#### Your assignment
The data is to be set down once more, exactly as it reads.

#### Extracted data
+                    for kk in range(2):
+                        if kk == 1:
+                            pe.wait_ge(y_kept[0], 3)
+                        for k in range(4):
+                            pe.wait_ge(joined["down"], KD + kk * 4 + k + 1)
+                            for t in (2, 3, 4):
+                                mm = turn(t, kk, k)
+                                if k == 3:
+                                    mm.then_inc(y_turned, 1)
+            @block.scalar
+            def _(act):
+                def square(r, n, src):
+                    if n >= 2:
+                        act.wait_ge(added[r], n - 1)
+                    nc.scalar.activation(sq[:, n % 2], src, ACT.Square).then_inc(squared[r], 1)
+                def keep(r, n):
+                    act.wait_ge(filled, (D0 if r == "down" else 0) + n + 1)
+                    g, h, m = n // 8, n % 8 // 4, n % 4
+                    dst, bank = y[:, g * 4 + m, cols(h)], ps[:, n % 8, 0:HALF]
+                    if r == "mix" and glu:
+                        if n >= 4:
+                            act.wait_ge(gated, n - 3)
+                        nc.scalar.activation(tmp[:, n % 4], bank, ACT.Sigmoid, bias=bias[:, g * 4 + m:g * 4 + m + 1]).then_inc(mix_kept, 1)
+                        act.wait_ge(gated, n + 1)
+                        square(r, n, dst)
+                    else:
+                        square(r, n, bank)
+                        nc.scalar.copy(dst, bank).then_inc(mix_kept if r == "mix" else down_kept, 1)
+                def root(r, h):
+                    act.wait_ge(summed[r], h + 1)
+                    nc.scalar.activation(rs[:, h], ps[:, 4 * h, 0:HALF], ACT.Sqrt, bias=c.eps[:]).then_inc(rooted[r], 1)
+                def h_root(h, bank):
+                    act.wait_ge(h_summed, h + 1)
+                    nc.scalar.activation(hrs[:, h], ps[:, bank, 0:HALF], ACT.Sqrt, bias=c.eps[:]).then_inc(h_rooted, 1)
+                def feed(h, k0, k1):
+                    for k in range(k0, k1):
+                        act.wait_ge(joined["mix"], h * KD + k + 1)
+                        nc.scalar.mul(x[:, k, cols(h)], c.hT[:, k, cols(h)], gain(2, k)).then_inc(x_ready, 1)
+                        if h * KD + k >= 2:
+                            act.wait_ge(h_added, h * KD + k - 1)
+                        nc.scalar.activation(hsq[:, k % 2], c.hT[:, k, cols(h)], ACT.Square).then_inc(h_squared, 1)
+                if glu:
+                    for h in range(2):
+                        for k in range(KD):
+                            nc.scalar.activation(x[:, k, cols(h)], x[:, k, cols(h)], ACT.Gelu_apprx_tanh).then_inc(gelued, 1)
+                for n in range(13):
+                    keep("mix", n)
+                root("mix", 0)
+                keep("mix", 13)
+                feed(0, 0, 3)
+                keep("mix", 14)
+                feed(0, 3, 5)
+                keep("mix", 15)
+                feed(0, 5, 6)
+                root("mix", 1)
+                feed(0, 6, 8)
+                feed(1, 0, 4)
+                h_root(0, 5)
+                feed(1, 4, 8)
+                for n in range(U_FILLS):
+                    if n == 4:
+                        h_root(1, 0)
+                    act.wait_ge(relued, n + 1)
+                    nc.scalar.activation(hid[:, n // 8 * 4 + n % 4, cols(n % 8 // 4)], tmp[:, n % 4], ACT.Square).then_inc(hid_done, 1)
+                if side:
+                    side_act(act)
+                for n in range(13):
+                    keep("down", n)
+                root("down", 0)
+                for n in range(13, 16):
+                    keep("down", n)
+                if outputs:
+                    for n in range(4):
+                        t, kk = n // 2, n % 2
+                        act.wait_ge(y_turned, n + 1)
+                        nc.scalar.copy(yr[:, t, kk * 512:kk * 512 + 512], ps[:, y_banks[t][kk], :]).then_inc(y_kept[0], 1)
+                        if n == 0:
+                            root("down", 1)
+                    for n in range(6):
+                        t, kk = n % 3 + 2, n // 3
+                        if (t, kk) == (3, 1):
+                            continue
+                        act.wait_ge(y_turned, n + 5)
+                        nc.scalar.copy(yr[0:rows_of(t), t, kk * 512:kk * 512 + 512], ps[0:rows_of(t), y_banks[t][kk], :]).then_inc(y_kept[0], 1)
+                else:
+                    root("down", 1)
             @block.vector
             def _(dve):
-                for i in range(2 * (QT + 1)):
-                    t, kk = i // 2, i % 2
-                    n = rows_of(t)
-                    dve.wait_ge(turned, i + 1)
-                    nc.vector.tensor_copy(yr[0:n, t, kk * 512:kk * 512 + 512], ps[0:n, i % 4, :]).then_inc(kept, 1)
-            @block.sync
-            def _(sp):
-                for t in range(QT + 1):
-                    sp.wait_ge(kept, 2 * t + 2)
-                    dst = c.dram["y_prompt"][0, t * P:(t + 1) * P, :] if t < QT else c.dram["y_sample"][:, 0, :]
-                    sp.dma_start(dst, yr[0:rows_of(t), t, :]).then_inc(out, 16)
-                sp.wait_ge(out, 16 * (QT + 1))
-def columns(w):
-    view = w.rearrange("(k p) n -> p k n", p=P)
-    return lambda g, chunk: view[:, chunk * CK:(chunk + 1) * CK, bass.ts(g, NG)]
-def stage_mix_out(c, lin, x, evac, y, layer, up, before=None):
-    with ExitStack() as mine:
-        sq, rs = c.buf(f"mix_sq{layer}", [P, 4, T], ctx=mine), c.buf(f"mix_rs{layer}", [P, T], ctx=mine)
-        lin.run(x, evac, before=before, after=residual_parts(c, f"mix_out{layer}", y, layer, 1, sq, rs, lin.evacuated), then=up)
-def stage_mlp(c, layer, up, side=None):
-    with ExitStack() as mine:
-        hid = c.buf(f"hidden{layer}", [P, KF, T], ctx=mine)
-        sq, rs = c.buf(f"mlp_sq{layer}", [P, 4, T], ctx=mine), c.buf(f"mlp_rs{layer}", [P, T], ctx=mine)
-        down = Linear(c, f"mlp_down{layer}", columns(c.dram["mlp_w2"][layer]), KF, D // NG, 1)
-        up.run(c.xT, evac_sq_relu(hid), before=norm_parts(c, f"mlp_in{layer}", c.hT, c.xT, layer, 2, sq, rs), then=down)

#### Exercise output
+                    for kk in range(2):
+                        if kk == 1:
+                            pe.wait_ge(y_kept[0], 3)
+                        for k in range(4):
+                            pe.wait_ge(joined["down"], KD + kk * 4 + k + 1)
+                            for t in (2, 3, 4):
+                                mm = turn(t, kk, k)
+                                if k == 3:
+                                    mm.then_inc(y_turned, 1)
+            @block.scalar
+            def _(act):
+                def square(r, n, src):
+                    if n >= 2:
+                        act.wait_ge(added[r], n - 1)
+                    nc.scalar.activation(sq[:, n % 2], src, ACT.Square).then_inc(squared[r], 1)
+                def keep(r, n):
+                    act.wait_ge(filled, (D0 if r == "down" else 0) + n + 1)
+                    g, h, m = n // 8, n % 8 // 4, n % 4
+                    dst, bank = y[:, g * 4 + m, cols(h)], ps[:, n % 8, 0:HALF]
+                    if r == "mix" and glu:
+                        if n >= 4:
+                            act.wait_ge(gated, n - 3)
+                        nc.scalar.activation(tmp[:, n % 4], bank, ACT.Sigmoid, bias=bias[:, g * 4 + m:g * 4 + m + 1]).then_inc(mix_kept, 1)
+                        act.wait_ge(gated, n + 1)
+                        square(r, n, dst)
+                    else:
+                        square(r, n, bank)
+                        nc.scalar.copy(dst, bank).then_inc(mix_kept if r == "mix" else down_kept, 1)
+                def root(r, h):
+                    act.wait_ge(summed[r], h + 1)
+                    nc.scalar.activation(rs[:, h], ps[:, 4 * h, 0:HALF], ACT.Sqrt, bias=c.eps[:]).then_inc(rooted[r], 1)
+                def h_root(h, bank):
+                    act.wait_ge(h_summed, h + 1)
+                    nc.scalar.activation(hrs[:, h], ps[:, bank, 0:HALF], ACT.Sqrt, bias=c.eps[:]).then_inc(h_rooted, 1)
+                def feed(h, k0, k1):
+                    for k in range(k0, k1):
+                        act.wait_ge(joined["mix"], h * KD + k + 1)
+                        nc.scalar.mul(x[:, k, cols(h)], c.hT[:, k, cols(h)], gain(2, k)).then_inc(x_ready, 1)
+                        if h * KD + k >= 2:
+                            act.wait_ge(h_added, h * KD + k - 1)
+                        nc.scalar.activation(hsq[:, k % 2], c.hT[:, k, cols(h)], ACT.Square).then_inc(h_squared, 1)
+                if glu:
+                    for h in range(2):
+                        for k in range(KD):
+                            nc.scalar.activation(x[:, k, cols(h)], x[:, k, cols(h)], ACT.Gelu_apprx_tanh).then_inc(gelued, 1)
+                for n in range(13):
+                    keep("mix", n)
+                root("mix", 0)
+                keep("mix", 13)
+                feed(0, 0, 3)
+                keep("mix", 14)
+                feed(0, 3, 5)
+                keep("mix", 15)
+                feed(0, 5, 6)
+                root("mix", 1)
+                feed(0, 6, 8)
+                feed(1, 0, 4)
+                h_root(0, 5)
+                feed(1, 4, 8)
+                for n in range(U_FILLS):
+                    if n == 4:
+                        h_root(1, 0)
+                    act.wait_ge(relued, n + 1)
+                    nc.scalar.activation(hid[:, n // 8 * 4 + n % 4, cols(n % 8 // 4)], tmp[:, n % 4], ACT.Square).then_inc(hid_done, 1)
+                if side:
+                    side_act(act)
+                for n in range(13):
+                    keep("down", n)
+                root("down", 0)
+                for n in range(13, 16):
+                    keep("down", n)
+                if outputs:
+                    for n in range(4):
+                        t, kk = n // 2, n % 2
+                        act.wait_ge(y_turned, n + 1)
+                        nc.scalar.copy(yr[:, t, kk * 512:kk * 512 + 512], ps[:, y_banks[t][kk], :]).then_inc(y_kept[0], 1)
+                        if n == 0:
+                            root("down", 1)
+                    for n in range(6):
+                        t, kk = n % 3 + 2, n // 3
+                        if (t, kk) == (3, 1):
+                            continue
+                        act.wait_ge(y_turned, n + 5)
+                        nc.scalar.copy(yr[0:rows_of(t), t, kk * 512:kk * 512 + 512], ps[0:rows_of(t), y_banks[t][kk], :]).then_inc(y_kept[0], 1)
+                else:
+                    root("down", 1)
             @block.vector
             def _(dve):
-                for i in range(2 * (QT + 1)):
-                    t, kk = i // 2, i % 2
-                    n = rows_of(t)
-                    dve.wait_ge(turned, i + 1)
-                    nc.vector.tensor_copy(yr[0:n, t, kk * 512:kk * 512 + 512], ps[0:n, i % 4, :]).then_inc(kept, 1)
-            @block.sync
-            def _(sp):
-                for t in range(QT + 1):
-                    sp.wait_ge(kept, 2 * t + 2)
-                    dst = c.dram["y_prompt"][0, t * P:(t + 1) * P, :] if t < QT else c.dram["y_sample"][:, 0, :]
-                    sp.dma_start(dst, yr[0:rows_of(t), t, :]).then_inc(out, 16)
-                sp.wait_ge(out, 16 * (QT + 1))
-def columns(w):
-    view = w.rearrange("(k p) n -> p k n", p=P)
-    return lambda g, chunk: view[:, chunk * CK:(chunk + 1) * CK, bass.ts(g, NG)]
-def stage_mix_out(c, lin, x, evac, y, layer, up, before=None):
-    with ExitStack() as mine:
-        sq, rs = c.buf(f"mix_sq{layer}", [P, 4, T], ctx=mine), c.buf(f"mix_rs{layer}", [P, T], ctx=mine)
-        lin.run(x, evac, before=before, after=residual_parts(c, f"mix_out{layer}", y, layer, 1, sq, rs, lin.evacuated), then=up)
-def stage_mlp(c, layer, up, side=None):
-    with ExitStack() as mine:
-        hid = c.buf(f"hidden{layer}", [P, KF, T], ctx=mine)
-        sq, rs = c.buf(f"mlp_sq{layer}", [P, 4, T], ctx=mine), c.buf(f"mlp_rs{layer}", [P, T], ctx=mine)
-        down = Linear(c, f"mlp_down{layer}", columns(c.dram["mlp_w2"][layer]), KF, D // NG, 1)
-        up.run(c.xT, evac_sq_relu(hid), before=norm_parts(c, f"mlp_in{layer}", c.hT, c.xT, layer, 2, sq, rs), then=down)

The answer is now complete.